- **Your goal**:
Below are some records. Say how many of their lines contain the string "stayed", and give nothing but the number.
"""
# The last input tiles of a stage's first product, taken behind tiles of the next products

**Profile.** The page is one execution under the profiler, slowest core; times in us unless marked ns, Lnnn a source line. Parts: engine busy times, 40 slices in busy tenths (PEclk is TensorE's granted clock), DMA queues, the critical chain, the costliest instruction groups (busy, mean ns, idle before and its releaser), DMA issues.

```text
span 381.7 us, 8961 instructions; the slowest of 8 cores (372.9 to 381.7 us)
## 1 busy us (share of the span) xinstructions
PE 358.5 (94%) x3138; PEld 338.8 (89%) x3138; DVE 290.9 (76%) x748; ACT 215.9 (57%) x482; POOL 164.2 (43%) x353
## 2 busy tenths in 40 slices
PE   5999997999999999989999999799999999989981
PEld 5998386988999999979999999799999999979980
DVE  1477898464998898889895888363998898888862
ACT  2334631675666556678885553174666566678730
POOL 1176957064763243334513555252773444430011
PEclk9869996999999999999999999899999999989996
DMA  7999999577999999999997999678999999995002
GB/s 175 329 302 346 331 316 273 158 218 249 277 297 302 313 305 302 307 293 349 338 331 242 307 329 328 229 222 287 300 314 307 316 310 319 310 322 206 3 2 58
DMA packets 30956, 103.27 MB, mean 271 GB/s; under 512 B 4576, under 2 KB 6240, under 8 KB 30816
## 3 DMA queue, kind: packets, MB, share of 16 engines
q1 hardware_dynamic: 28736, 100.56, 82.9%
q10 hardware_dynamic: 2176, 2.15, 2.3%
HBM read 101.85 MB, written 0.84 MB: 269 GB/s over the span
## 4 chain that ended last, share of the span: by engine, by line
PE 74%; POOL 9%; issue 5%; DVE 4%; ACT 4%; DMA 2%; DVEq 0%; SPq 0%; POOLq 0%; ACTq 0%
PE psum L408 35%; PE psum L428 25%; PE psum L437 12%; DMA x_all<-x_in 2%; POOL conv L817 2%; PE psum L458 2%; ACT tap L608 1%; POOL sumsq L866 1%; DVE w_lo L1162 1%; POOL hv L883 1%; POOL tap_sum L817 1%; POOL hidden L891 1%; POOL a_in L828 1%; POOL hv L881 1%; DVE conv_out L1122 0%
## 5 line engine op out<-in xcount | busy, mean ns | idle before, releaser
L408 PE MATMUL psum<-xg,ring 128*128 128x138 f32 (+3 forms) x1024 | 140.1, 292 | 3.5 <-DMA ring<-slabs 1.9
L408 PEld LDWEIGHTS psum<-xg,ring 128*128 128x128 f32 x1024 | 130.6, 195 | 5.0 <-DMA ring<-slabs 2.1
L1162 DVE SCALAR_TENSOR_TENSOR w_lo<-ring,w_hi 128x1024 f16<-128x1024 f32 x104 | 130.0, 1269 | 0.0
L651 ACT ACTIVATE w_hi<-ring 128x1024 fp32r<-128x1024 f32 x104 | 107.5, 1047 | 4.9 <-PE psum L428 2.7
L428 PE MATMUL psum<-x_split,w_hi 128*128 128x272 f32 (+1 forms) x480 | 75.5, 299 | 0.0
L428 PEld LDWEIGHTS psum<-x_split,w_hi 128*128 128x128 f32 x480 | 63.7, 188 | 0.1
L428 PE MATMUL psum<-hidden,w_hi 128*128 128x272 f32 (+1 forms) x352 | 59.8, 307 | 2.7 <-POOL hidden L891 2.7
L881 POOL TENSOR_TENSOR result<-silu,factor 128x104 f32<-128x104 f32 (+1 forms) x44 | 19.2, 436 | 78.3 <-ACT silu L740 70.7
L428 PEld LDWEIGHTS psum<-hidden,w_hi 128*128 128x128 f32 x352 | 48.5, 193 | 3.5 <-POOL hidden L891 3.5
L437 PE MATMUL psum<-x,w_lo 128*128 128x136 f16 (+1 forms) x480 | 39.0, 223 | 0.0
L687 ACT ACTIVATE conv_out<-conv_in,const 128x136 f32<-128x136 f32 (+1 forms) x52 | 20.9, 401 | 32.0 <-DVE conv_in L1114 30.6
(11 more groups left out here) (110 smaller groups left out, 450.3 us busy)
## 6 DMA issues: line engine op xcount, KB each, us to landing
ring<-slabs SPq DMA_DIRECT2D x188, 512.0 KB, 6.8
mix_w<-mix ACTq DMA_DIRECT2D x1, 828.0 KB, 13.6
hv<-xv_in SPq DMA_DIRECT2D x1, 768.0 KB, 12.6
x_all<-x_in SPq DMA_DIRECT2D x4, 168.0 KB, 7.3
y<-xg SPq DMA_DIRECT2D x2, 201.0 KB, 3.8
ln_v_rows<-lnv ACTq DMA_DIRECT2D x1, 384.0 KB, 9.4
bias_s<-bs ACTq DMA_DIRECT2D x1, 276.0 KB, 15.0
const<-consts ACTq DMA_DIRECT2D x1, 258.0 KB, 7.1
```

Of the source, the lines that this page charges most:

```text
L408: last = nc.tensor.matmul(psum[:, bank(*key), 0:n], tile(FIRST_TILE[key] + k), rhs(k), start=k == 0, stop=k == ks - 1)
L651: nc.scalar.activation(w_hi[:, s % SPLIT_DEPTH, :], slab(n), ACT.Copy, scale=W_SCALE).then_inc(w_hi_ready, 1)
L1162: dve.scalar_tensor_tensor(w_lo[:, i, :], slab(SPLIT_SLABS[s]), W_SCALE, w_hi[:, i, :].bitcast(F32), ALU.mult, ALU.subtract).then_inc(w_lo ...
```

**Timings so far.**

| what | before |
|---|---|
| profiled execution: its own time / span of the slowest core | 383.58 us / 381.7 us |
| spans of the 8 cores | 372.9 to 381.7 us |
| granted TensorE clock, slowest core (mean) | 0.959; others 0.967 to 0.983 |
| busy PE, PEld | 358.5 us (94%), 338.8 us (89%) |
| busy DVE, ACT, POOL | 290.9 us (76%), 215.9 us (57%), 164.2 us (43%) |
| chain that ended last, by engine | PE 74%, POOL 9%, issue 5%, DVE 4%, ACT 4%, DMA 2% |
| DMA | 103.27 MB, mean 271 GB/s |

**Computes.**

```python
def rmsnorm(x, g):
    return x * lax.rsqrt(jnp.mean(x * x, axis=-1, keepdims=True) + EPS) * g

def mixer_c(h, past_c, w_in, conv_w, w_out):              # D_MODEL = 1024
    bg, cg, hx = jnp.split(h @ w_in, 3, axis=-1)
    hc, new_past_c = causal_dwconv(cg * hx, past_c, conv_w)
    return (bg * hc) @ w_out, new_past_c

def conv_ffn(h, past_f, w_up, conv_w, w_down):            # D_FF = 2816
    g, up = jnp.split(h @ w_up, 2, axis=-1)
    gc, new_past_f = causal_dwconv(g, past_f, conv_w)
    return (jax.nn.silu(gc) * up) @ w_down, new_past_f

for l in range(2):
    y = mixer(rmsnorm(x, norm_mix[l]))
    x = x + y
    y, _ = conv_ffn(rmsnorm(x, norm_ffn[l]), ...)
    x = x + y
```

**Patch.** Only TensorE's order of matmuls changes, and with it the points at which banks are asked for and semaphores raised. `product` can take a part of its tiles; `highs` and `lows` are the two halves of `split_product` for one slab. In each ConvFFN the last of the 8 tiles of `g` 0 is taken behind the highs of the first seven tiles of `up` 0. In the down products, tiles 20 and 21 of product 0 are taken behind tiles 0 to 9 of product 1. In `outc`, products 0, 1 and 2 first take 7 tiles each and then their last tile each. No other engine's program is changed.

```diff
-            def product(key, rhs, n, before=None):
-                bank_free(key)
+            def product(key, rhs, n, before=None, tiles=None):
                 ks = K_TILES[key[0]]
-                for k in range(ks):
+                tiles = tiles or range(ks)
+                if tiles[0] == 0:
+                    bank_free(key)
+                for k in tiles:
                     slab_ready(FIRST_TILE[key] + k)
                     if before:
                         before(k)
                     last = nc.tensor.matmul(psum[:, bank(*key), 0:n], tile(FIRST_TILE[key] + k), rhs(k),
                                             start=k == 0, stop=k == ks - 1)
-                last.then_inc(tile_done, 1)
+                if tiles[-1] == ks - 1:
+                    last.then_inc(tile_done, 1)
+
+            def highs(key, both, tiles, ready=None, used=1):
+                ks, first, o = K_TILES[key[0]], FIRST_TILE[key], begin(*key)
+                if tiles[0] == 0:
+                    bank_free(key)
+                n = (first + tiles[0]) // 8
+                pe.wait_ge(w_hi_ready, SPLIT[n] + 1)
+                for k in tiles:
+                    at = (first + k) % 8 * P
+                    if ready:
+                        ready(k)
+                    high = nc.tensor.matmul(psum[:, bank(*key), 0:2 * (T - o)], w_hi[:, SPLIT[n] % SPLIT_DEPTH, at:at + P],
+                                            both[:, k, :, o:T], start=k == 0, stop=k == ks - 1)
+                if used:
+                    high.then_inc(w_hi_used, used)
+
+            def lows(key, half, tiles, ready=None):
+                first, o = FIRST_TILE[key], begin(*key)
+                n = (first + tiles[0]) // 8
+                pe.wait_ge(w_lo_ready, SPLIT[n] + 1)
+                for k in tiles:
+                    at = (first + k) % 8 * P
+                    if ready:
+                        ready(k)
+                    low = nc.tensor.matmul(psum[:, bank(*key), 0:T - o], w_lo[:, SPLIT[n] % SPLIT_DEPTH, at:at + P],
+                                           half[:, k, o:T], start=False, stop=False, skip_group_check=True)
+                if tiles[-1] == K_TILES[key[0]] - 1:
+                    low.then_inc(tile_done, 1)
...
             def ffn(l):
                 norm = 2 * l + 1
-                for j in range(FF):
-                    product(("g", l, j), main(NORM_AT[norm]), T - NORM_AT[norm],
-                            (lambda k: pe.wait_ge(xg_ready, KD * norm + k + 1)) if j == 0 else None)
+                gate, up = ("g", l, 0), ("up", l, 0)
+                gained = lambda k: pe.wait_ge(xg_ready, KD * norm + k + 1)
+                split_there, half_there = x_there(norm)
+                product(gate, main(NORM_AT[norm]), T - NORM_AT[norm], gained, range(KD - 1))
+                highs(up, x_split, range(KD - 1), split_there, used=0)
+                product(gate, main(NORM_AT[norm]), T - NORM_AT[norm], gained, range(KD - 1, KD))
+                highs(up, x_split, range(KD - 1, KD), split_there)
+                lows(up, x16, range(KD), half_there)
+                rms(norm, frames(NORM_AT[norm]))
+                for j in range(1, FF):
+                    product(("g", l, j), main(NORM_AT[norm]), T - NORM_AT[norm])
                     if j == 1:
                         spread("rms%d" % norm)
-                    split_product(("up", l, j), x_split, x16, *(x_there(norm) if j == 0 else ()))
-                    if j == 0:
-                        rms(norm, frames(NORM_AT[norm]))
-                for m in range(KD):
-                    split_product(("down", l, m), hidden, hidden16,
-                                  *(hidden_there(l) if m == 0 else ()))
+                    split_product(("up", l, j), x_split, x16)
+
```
"""
"""
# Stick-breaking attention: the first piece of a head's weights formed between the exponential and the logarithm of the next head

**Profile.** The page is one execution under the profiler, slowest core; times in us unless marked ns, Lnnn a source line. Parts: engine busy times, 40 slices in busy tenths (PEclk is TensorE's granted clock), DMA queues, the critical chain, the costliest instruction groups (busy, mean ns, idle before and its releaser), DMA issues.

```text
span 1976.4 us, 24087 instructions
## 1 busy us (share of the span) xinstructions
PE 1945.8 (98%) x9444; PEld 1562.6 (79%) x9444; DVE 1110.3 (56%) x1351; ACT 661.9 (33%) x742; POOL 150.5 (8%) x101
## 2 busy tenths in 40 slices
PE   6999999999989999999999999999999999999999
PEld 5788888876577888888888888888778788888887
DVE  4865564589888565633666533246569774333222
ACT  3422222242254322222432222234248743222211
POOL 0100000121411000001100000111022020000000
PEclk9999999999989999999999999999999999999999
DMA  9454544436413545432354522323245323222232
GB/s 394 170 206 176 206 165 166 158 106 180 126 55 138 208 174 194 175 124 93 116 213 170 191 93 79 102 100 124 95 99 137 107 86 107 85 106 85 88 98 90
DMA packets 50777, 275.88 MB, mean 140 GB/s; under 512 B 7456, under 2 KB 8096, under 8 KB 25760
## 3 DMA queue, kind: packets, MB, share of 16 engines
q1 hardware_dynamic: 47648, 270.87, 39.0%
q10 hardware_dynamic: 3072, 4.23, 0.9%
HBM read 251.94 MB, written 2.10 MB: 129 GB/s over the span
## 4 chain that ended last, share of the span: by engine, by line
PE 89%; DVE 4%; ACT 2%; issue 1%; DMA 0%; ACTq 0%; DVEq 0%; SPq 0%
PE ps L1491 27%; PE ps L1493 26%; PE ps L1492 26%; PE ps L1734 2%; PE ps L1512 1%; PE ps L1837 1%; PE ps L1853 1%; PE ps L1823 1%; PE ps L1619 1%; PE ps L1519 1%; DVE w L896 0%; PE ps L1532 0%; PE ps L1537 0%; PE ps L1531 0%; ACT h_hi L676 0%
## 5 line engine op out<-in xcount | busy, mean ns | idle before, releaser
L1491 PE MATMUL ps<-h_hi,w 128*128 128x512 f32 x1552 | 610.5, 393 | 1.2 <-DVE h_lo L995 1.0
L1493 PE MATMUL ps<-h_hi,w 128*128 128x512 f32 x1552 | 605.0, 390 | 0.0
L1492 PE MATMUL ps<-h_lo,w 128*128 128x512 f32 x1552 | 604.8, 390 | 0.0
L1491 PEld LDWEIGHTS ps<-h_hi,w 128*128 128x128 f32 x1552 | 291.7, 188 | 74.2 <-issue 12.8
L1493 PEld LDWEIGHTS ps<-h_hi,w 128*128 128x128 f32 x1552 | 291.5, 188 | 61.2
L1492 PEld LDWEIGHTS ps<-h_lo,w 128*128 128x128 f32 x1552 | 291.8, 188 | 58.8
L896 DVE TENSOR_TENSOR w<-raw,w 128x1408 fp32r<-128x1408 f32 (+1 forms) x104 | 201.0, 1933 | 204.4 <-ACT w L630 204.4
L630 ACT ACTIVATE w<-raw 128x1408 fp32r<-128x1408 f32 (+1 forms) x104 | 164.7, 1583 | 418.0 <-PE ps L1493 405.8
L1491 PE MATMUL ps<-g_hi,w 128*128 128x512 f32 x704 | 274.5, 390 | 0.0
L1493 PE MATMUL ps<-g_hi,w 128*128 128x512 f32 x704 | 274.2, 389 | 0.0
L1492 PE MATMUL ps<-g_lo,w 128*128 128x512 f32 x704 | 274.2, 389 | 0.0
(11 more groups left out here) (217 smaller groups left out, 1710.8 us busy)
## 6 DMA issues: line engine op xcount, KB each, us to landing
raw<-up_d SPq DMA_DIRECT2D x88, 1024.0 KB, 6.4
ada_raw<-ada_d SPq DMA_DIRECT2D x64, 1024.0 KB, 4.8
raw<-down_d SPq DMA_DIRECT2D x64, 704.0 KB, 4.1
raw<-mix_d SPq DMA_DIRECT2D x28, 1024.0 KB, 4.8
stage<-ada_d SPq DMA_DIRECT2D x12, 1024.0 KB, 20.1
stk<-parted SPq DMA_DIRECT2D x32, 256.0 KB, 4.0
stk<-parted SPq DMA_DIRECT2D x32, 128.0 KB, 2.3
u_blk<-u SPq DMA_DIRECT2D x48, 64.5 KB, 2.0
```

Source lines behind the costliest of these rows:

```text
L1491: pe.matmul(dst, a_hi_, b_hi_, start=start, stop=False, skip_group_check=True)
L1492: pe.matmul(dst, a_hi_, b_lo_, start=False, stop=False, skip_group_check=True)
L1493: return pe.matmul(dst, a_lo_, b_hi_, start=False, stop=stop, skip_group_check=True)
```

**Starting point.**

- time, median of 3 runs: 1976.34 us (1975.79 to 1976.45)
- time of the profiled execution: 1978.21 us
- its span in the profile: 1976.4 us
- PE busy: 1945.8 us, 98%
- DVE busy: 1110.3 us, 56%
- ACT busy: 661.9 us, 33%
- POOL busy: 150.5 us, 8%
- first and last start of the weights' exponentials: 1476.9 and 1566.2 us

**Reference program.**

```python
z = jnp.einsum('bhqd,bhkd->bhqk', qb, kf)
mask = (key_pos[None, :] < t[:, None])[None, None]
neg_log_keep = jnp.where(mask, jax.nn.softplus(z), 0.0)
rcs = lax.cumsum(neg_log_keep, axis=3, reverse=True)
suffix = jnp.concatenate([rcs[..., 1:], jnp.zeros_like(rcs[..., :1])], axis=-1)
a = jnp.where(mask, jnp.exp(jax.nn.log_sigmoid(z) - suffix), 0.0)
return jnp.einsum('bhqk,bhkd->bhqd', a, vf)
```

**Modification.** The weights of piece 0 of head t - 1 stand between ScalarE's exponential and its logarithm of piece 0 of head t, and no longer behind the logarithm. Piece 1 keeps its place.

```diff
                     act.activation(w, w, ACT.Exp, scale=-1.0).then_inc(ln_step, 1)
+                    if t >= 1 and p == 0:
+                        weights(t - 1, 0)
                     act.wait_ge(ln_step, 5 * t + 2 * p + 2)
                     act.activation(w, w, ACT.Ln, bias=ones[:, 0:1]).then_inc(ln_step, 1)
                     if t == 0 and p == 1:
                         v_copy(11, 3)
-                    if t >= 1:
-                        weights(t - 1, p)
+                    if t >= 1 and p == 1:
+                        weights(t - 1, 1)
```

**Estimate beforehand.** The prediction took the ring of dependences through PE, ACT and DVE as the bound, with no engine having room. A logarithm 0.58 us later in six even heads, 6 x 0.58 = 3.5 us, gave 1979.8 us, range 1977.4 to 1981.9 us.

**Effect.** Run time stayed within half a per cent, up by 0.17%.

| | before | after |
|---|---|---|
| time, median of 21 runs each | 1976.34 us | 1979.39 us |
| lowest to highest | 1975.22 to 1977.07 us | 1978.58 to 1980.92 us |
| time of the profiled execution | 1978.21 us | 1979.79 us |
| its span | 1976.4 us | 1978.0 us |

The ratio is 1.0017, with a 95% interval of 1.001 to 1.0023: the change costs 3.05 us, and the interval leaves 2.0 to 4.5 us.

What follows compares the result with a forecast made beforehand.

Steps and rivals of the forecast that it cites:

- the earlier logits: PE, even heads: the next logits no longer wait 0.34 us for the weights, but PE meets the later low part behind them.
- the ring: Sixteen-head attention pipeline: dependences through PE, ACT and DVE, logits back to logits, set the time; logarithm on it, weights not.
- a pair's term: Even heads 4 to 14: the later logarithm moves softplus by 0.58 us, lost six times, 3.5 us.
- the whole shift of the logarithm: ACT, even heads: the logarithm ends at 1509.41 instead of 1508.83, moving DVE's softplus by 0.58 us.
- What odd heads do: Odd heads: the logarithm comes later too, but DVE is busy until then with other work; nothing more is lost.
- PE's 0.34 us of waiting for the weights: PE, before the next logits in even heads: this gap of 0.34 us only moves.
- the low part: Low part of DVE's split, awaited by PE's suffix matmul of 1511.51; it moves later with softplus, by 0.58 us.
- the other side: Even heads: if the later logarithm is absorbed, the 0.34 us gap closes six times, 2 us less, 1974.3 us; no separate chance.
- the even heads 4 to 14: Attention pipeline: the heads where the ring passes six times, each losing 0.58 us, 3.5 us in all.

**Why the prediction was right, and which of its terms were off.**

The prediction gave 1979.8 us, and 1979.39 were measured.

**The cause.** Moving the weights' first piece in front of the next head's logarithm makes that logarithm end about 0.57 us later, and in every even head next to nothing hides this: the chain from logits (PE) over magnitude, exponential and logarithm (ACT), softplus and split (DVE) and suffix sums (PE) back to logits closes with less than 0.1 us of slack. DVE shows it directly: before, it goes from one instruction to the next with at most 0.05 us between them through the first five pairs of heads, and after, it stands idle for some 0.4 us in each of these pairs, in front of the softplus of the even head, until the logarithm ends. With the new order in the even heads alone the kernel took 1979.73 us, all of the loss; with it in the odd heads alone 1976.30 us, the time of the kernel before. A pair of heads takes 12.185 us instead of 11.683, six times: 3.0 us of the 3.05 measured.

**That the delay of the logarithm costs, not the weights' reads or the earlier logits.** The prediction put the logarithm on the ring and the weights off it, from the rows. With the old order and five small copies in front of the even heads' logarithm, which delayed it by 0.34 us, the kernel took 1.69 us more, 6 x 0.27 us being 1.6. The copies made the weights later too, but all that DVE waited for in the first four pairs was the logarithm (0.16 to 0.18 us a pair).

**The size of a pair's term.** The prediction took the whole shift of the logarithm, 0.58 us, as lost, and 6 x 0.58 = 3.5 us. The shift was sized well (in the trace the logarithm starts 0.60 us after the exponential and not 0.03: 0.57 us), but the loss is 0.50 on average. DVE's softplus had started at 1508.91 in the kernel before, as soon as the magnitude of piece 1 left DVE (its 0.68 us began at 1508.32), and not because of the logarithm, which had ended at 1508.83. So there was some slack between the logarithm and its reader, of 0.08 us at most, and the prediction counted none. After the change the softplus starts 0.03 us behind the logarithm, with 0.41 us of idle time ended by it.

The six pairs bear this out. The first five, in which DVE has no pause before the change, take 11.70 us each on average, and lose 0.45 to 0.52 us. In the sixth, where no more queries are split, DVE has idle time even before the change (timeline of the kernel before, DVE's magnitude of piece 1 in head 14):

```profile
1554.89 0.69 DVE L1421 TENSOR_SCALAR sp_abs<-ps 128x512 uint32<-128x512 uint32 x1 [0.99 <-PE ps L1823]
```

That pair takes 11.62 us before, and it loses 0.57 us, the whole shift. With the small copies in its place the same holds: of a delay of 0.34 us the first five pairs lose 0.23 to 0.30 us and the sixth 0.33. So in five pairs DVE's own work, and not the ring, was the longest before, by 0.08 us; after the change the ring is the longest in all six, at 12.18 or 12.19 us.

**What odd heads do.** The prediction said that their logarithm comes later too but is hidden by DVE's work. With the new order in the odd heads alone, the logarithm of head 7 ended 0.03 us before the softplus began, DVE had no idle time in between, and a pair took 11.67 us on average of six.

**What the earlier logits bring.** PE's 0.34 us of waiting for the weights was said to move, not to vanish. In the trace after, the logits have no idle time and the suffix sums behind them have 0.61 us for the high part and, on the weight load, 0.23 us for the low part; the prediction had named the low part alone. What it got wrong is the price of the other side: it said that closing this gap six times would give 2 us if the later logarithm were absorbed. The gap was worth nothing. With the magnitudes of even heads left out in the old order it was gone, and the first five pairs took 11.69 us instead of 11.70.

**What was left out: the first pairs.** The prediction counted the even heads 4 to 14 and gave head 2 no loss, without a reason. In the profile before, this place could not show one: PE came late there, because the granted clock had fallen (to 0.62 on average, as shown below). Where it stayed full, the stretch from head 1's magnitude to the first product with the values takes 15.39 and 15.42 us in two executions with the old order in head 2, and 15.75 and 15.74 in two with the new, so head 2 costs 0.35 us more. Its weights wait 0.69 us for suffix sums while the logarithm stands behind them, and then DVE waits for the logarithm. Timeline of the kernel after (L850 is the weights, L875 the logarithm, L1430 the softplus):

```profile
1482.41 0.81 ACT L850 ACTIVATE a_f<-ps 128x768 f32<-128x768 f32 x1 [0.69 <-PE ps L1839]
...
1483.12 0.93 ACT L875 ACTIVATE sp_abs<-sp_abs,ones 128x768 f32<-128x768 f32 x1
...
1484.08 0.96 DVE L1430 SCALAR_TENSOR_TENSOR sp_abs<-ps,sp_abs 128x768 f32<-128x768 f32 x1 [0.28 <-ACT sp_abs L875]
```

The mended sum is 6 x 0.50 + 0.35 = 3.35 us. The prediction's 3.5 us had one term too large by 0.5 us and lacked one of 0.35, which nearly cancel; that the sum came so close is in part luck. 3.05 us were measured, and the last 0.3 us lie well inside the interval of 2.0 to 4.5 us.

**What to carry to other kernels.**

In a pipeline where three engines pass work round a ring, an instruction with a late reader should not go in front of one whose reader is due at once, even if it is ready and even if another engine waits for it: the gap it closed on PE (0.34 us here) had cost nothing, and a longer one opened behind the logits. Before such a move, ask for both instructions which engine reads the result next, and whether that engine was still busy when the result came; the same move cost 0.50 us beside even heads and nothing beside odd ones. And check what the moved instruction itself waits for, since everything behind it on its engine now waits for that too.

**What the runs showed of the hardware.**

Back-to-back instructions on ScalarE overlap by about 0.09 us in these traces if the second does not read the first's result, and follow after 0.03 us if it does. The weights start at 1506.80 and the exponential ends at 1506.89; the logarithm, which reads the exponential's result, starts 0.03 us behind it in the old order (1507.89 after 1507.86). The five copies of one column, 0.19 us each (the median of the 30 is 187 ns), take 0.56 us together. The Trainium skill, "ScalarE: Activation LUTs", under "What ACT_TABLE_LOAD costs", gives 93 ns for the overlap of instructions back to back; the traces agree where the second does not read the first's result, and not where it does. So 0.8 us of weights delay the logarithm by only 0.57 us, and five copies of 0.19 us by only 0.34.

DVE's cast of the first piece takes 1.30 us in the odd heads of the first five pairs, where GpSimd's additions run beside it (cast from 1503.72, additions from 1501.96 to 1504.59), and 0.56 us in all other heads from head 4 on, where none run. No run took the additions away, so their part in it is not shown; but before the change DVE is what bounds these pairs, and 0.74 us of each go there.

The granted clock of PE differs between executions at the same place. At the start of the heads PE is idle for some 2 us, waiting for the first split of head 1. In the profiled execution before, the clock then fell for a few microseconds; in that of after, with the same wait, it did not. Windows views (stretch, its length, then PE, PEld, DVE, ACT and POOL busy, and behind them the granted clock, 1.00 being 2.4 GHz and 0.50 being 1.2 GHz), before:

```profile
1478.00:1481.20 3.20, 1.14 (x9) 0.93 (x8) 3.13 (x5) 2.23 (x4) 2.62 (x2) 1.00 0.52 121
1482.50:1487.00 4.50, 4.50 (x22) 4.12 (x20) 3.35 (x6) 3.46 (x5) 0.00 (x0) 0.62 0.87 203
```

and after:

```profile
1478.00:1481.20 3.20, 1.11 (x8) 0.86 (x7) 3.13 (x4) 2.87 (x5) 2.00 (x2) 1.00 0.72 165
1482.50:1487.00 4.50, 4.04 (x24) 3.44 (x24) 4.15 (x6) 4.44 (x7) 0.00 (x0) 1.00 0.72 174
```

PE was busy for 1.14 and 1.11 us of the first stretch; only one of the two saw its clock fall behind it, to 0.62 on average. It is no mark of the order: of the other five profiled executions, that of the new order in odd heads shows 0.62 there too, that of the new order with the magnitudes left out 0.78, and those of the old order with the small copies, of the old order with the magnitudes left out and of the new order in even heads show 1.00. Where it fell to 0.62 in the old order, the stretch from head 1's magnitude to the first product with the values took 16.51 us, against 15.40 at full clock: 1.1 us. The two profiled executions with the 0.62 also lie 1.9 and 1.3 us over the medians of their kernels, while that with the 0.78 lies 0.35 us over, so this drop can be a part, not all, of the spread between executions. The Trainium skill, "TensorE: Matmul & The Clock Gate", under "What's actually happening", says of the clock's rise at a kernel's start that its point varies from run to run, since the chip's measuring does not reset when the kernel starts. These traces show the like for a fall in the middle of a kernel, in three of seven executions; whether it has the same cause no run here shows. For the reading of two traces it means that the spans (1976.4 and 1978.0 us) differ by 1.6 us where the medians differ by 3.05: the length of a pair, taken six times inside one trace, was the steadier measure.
"""
- **Exercise solution**:
2